_Task instructions_: Which of the lines below include "view"? Each one should be copied out.

_Material provided_:
--- START ---

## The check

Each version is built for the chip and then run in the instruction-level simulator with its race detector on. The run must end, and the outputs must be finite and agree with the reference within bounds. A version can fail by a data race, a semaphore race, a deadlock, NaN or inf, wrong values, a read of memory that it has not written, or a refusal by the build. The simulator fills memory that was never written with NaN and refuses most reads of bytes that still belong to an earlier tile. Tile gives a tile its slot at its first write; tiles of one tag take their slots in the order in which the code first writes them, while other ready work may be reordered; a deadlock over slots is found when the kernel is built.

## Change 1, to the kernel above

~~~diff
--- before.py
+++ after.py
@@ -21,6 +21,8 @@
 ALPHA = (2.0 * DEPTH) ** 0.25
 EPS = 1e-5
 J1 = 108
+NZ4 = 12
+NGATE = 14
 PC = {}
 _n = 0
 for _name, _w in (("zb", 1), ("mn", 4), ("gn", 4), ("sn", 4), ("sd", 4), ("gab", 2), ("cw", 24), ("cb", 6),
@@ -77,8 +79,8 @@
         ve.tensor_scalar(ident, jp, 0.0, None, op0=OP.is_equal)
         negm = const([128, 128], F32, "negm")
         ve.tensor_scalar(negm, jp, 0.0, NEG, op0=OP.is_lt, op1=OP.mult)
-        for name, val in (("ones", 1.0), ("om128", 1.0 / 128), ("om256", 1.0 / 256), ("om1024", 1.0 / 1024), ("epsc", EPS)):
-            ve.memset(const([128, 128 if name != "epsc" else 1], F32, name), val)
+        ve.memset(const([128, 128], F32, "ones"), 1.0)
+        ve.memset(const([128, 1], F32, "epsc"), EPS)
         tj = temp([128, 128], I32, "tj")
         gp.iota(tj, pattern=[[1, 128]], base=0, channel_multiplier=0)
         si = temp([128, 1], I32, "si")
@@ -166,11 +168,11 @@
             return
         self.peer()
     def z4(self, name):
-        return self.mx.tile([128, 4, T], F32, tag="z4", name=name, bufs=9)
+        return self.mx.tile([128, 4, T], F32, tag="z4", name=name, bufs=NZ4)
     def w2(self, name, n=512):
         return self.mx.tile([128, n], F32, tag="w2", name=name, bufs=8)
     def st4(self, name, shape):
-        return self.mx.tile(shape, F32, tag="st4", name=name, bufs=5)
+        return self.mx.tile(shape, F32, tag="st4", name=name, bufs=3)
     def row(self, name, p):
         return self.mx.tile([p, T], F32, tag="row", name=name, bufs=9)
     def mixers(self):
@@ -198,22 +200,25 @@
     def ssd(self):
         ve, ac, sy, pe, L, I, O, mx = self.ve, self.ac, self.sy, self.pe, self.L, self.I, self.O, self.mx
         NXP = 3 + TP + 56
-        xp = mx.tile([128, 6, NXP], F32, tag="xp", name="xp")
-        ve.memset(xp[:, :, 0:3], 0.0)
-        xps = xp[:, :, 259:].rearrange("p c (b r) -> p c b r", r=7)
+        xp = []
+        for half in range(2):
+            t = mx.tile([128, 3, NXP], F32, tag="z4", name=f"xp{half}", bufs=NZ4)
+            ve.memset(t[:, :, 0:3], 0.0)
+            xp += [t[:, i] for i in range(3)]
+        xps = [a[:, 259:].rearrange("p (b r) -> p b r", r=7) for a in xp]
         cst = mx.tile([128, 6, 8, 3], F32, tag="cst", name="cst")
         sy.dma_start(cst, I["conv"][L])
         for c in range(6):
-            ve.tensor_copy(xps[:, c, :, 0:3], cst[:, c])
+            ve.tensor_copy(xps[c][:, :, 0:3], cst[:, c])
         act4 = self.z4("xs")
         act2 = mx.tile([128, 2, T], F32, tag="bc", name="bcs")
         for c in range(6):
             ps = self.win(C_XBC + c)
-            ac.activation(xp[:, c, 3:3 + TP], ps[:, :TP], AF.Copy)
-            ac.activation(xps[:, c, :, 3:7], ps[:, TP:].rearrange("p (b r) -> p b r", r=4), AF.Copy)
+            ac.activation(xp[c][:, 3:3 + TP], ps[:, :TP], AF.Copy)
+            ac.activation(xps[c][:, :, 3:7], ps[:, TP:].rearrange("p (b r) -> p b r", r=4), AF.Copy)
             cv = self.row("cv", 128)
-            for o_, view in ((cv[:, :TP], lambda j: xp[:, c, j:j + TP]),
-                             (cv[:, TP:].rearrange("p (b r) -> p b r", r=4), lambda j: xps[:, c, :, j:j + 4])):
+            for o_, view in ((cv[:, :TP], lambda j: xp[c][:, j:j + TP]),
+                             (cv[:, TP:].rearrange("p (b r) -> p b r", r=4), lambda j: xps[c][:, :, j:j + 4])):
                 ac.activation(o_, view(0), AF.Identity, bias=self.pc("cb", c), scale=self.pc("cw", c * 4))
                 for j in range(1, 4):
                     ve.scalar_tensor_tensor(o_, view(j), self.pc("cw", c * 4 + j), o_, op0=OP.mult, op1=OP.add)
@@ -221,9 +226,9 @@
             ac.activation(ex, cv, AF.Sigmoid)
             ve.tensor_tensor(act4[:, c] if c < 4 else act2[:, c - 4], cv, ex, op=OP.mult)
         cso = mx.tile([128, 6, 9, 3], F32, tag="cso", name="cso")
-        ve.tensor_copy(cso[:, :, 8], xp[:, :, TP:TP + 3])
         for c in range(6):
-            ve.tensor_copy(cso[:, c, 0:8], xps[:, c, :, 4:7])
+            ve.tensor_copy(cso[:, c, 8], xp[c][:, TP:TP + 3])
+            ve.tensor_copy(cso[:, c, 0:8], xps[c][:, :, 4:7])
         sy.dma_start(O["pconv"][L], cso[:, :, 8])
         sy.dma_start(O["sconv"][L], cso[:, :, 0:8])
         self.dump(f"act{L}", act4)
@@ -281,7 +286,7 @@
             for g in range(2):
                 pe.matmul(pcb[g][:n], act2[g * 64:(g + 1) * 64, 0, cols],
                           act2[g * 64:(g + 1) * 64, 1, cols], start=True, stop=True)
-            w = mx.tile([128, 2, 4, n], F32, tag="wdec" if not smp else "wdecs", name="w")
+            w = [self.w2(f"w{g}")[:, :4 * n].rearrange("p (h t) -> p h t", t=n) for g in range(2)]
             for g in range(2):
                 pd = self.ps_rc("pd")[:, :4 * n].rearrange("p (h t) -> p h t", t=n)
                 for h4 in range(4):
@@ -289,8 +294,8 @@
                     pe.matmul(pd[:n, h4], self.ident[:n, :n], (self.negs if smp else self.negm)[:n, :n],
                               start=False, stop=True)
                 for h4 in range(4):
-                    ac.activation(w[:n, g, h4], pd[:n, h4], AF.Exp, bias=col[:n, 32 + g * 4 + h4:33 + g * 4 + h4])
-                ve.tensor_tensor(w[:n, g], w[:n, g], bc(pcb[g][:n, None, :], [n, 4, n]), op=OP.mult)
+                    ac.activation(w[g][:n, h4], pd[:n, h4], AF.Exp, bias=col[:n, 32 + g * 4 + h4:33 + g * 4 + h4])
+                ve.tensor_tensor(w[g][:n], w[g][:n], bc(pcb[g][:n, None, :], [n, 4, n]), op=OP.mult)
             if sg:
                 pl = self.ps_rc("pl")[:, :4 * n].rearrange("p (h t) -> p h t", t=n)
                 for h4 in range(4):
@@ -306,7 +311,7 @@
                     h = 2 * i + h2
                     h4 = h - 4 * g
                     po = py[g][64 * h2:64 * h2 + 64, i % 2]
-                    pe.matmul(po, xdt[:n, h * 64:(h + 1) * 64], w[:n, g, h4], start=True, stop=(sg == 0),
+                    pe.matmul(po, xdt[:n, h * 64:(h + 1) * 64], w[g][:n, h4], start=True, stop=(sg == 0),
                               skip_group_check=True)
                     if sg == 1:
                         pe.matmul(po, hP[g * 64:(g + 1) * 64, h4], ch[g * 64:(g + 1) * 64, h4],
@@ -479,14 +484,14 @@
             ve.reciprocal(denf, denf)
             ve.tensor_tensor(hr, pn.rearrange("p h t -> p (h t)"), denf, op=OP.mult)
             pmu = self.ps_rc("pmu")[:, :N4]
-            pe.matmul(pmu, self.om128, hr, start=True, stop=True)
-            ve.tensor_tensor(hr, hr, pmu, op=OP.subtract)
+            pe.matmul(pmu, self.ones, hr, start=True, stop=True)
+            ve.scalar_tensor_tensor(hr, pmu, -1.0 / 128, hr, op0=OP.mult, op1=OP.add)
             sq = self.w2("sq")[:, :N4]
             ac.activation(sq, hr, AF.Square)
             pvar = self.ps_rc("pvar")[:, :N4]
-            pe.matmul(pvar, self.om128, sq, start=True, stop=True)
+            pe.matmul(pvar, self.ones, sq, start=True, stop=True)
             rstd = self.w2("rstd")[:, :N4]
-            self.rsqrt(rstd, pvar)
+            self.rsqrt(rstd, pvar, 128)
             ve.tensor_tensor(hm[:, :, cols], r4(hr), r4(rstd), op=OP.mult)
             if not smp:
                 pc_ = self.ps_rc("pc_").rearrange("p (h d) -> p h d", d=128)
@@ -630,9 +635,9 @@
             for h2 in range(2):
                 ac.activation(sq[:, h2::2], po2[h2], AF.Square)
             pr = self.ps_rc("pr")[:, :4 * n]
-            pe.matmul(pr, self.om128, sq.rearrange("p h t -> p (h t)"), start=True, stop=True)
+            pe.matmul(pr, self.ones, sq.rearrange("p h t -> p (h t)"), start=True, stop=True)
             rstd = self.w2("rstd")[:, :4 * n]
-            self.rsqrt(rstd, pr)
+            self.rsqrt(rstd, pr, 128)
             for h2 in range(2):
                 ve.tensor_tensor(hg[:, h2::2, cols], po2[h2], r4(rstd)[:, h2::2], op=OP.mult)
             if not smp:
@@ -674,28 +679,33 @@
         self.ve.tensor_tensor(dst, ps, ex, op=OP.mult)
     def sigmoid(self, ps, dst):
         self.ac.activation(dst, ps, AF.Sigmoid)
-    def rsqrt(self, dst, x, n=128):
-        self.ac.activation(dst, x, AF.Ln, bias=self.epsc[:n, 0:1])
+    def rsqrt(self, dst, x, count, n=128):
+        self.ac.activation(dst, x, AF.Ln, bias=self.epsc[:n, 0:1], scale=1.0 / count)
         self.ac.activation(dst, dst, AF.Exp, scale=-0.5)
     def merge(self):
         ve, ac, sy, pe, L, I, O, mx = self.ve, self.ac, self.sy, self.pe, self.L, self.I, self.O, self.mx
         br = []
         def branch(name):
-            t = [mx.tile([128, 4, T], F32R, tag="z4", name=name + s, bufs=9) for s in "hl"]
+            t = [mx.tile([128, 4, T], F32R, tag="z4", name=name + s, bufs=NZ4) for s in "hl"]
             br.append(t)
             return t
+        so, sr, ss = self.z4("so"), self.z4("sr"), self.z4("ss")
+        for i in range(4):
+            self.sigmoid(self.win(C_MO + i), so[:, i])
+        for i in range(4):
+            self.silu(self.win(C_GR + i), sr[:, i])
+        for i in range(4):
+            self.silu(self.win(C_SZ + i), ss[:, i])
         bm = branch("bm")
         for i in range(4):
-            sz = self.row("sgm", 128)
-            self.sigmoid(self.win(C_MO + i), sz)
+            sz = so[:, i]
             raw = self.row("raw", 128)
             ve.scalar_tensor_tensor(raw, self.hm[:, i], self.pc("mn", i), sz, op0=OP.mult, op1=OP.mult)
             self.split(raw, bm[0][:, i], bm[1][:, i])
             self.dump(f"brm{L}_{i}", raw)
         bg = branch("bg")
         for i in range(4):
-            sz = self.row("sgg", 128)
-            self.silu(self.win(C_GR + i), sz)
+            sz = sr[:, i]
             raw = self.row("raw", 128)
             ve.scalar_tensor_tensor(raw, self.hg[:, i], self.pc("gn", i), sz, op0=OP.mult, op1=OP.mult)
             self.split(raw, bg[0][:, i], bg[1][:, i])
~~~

--- END ---

_Output below_:
-            for o_, view in ((cv[:, :TP], lambda j: xp[:, c, j:j + TP]),
+            for o_, view in ((cv[:, :TP], lambda j: xp[c][:, j:j + TP]),
                 ac.activation(o_, view(0), AF.Identity, bias=self.pc("cb", c), scale=self.pc("cw", c * 4))
                     ve.scalar_tensor_tensor(o_, view(j), self.pc("cw", c * 4 + j), o_, op0=OP.mult, op1=OP.add)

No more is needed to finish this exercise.